> GOAL OF THE EXERCISE:
In the entries below, find the line with "1. The hunks, in order." and the line with "- PE: vz_products". Return those two lines and all lines between them, exactly.

> EXERCISE DATA:
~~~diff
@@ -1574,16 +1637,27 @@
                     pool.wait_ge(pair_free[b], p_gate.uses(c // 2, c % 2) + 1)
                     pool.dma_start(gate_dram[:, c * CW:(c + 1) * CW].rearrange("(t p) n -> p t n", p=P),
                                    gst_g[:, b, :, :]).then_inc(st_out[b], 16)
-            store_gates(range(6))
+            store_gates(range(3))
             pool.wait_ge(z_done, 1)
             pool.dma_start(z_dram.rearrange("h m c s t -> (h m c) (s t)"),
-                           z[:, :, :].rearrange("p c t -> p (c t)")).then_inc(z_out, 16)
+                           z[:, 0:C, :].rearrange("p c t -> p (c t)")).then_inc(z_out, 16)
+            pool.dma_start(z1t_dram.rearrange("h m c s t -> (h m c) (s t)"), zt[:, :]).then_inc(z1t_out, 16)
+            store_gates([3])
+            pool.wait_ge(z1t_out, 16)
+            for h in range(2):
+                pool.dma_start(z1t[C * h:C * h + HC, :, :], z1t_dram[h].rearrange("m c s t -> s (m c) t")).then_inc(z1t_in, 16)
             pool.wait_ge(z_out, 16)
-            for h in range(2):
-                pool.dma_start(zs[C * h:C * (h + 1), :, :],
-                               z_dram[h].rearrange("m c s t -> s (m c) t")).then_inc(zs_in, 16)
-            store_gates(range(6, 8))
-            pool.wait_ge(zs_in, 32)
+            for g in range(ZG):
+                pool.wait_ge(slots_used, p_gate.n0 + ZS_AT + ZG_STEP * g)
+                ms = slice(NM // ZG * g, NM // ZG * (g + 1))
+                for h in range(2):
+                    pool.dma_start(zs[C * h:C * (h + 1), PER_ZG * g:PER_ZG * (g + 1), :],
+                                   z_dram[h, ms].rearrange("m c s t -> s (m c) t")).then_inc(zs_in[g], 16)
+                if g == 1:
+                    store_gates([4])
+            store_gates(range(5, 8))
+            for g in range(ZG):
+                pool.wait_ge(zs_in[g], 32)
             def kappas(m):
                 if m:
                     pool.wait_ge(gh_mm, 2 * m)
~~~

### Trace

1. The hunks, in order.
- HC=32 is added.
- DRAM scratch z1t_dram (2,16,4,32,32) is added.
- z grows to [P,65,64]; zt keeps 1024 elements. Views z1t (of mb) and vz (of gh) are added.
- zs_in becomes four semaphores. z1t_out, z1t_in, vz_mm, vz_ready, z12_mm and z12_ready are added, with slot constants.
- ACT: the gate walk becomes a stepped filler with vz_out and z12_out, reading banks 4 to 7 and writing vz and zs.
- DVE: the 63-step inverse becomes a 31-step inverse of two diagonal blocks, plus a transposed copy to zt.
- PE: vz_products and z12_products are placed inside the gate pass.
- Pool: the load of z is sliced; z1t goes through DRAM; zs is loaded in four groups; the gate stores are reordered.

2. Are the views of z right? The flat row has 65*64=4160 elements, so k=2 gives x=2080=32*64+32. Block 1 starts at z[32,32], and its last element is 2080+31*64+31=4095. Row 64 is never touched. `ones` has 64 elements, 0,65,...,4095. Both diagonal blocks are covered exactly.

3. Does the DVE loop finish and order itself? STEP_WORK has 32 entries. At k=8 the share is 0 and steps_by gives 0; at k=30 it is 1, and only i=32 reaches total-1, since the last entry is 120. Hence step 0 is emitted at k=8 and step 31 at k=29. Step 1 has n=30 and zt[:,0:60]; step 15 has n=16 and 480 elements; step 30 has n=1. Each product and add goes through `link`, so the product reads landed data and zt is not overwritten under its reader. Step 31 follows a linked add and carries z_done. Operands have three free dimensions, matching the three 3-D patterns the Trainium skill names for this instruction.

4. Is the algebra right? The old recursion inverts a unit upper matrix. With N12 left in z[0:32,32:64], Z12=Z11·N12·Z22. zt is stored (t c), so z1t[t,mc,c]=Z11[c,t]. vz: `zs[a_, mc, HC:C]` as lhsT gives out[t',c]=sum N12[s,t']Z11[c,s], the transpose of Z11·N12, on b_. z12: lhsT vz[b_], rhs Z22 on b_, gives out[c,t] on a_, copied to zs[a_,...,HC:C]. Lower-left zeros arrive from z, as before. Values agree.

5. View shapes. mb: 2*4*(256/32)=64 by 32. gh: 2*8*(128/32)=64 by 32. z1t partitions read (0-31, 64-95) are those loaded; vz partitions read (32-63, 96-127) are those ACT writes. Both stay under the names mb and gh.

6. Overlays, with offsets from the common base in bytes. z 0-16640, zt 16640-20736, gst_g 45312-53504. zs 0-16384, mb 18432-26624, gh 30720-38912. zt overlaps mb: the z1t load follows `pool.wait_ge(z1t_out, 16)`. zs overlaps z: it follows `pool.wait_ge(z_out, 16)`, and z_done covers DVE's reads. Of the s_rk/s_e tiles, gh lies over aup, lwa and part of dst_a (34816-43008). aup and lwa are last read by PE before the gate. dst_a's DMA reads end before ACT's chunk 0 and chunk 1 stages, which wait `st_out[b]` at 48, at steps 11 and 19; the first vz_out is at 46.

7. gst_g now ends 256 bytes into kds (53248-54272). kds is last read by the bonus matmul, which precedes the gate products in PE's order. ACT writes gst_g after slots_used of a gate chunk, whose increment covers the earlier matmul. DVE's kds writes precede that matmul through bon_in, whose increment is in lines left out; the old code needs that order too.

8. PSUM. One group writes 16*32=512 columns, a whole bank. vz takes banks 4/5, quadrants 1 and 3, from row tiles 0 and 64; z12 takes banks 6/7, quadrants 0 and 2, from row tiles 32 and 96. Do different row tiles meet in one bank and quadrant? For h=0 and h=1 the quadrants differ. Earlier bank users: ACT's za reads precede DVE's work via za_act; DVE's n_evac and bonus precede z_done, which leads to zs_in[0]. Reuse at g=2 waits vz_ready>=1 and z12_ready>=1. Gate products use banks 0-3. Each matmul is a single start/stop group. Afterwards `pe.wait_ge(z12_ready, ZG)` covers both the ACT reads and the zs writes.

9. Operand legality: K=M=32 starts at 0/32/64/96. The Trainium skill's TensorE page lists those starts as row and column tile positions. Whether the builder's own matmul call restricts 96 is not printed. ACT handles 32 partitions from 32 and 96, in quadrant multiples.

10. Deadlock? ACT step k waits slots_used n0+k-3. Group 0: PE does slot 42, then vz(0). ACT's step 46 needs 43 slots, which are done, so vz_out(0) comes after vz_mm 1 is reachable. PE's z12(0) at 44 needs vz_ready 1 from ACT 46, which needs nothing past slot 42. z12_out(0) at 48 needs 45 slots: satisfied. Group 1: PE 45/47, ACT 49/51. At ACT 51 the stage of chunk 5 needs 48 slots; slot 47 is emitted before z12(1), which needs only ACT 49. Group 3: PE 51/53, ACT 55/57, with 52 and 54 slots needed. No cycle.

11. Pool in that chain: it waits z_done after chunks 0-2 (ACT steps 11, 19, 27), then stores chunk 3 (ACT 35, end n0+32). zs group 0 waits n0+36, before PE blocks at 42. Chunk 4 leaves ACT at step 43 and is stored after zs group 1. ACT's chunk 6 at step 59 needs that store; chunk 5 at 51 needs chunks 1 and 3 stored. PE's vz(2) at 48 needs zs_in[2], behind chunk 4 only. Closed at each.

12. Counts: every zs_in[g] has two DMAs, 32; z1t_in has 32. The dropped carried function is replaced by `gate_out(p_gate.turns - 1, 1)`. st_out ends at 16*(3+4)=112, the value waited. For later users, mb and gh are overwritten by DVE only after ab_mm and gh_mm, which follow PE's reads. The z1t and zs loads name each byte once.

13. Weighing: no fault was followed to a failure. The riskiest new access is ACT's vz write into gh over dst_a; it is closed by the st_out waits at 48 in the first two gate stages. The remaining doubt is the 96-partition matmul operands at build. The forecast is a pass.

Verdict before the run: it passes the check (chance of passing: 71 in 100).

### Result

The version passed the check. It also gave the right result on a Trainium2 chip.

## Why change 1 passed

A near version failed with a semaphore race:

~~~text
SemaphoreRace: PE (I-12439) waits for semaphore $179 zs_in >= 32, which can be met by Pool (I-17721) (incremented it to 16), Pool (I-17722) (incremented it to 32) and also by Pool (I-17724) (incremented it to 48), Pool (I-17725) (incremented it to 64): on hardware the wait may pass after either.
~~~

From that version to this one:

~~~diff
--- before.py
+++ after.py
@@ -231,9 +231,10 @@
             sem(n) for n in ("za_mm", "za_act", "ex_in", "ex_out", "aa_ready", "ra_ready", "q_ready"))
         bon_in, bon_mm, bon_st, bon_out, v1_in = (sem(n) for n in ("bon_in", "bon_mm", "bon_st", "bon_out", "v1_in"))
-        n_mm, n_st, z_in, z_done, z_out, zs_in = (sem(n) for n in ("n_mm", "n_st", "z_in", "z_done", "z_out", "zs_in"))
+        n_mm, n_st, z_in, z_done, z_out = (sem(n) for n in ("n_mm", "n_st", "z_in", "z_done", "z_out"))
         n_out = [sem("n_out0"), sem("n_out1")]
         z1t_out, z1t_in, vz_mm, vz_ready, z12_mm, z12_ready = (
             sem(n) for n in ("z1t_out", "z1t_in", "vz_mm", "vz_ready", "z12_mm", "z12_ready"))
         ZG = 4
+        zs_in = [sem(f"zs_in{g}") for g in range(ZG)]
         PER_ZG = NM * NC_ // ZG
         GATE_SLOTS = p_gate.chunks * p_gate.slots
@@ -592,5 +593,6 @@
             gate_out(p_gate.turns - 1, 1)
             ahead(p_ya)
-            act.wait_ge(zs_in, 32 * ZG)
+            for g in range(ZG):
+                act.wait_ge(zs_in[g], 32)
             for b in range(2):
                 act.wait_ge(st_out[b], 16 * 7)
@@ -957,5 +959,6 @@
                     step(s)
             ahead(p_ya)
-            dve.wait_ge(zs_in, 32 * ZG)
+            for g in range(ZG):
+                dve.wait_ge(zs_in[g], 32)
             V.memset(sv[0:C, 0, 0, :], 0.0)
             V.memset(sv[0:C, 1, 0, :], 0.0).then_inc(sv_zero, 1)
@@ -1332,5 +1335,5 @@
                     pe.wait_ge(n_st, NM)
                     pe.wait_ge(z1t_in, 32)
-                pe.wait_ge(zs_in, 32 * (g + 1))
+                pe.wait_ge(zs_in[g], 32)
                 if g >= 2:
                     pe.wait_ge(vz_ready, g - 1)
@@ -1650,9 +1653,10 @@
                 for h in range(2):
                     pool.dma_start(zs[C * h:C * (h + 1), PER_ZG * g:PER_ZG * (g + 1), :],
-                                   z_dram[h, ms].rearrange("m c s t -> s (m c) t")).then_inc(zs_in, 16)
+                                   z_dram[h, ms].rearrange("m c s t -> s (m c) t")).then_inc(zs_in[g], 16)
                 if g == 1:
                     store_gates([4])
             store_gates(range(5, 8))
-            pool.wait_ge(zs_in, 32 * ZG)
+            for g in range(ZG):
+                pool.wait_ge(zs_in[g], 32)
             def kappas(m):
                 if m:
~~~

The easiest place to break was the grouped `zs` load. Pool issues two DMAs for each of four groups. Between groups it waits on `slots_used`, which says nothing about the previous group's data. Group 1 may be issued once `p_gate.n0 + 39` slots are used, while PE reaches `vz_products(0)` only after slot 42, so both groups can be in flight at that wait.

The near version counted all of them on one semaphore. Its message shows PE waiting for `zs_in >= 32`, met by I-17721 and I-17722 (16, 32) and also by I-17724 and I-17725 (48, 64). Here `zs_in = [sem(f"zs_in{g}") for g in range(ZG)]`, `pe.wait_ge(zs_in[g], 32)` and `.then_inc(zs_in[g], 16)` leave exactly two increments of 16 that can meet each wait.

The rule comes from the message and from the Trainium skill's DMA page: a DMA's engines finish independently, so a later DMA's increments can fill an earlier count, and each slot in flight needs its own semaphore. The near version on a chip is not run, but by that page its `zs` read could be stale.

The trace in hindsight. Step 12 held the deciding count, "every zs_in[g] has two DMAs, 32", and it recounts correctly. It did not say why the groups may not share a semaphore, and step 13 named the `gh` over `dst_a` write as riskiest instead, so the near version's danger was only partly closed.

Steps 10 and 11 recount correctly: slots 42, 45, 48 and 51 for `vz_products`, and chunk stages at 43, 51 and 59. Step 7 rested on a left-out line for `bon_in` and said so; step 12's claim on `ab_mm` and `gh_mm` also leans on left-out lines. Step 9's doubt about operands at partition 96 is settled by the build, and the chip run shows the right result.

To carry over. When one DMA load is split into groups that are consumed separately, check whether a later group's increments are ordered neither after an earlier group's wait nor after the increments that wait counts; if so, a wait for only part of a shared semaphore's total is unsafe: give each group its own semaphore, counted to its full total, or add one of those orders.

> REPLY:
1. The hunks, in order.
- HC=32 is added.
- DRAM scratch z1t_dram (2,16,4,32,32) is added.
- z grows to [P,65,64]; zt keeps 1024 elements. Views z1t (of mb) and vz (of gh) are added.
- zs_in becomes four semaphores. z1t_out, z1t_in, vz_mm, vz_ready, z12_mm and z12_ready are added, with slot constants.
- ACT: the gate walk becomes a stepped filler with vz_out and z12_out, reading banks 4 to 7 and writing vz and zs.
- DVE: the 63-step inverse becomes a 31-step inverse of two diagonal blocks, plus a transposed copy to zt.
- PE: vz_products and z12_products are placed inside the gate pass.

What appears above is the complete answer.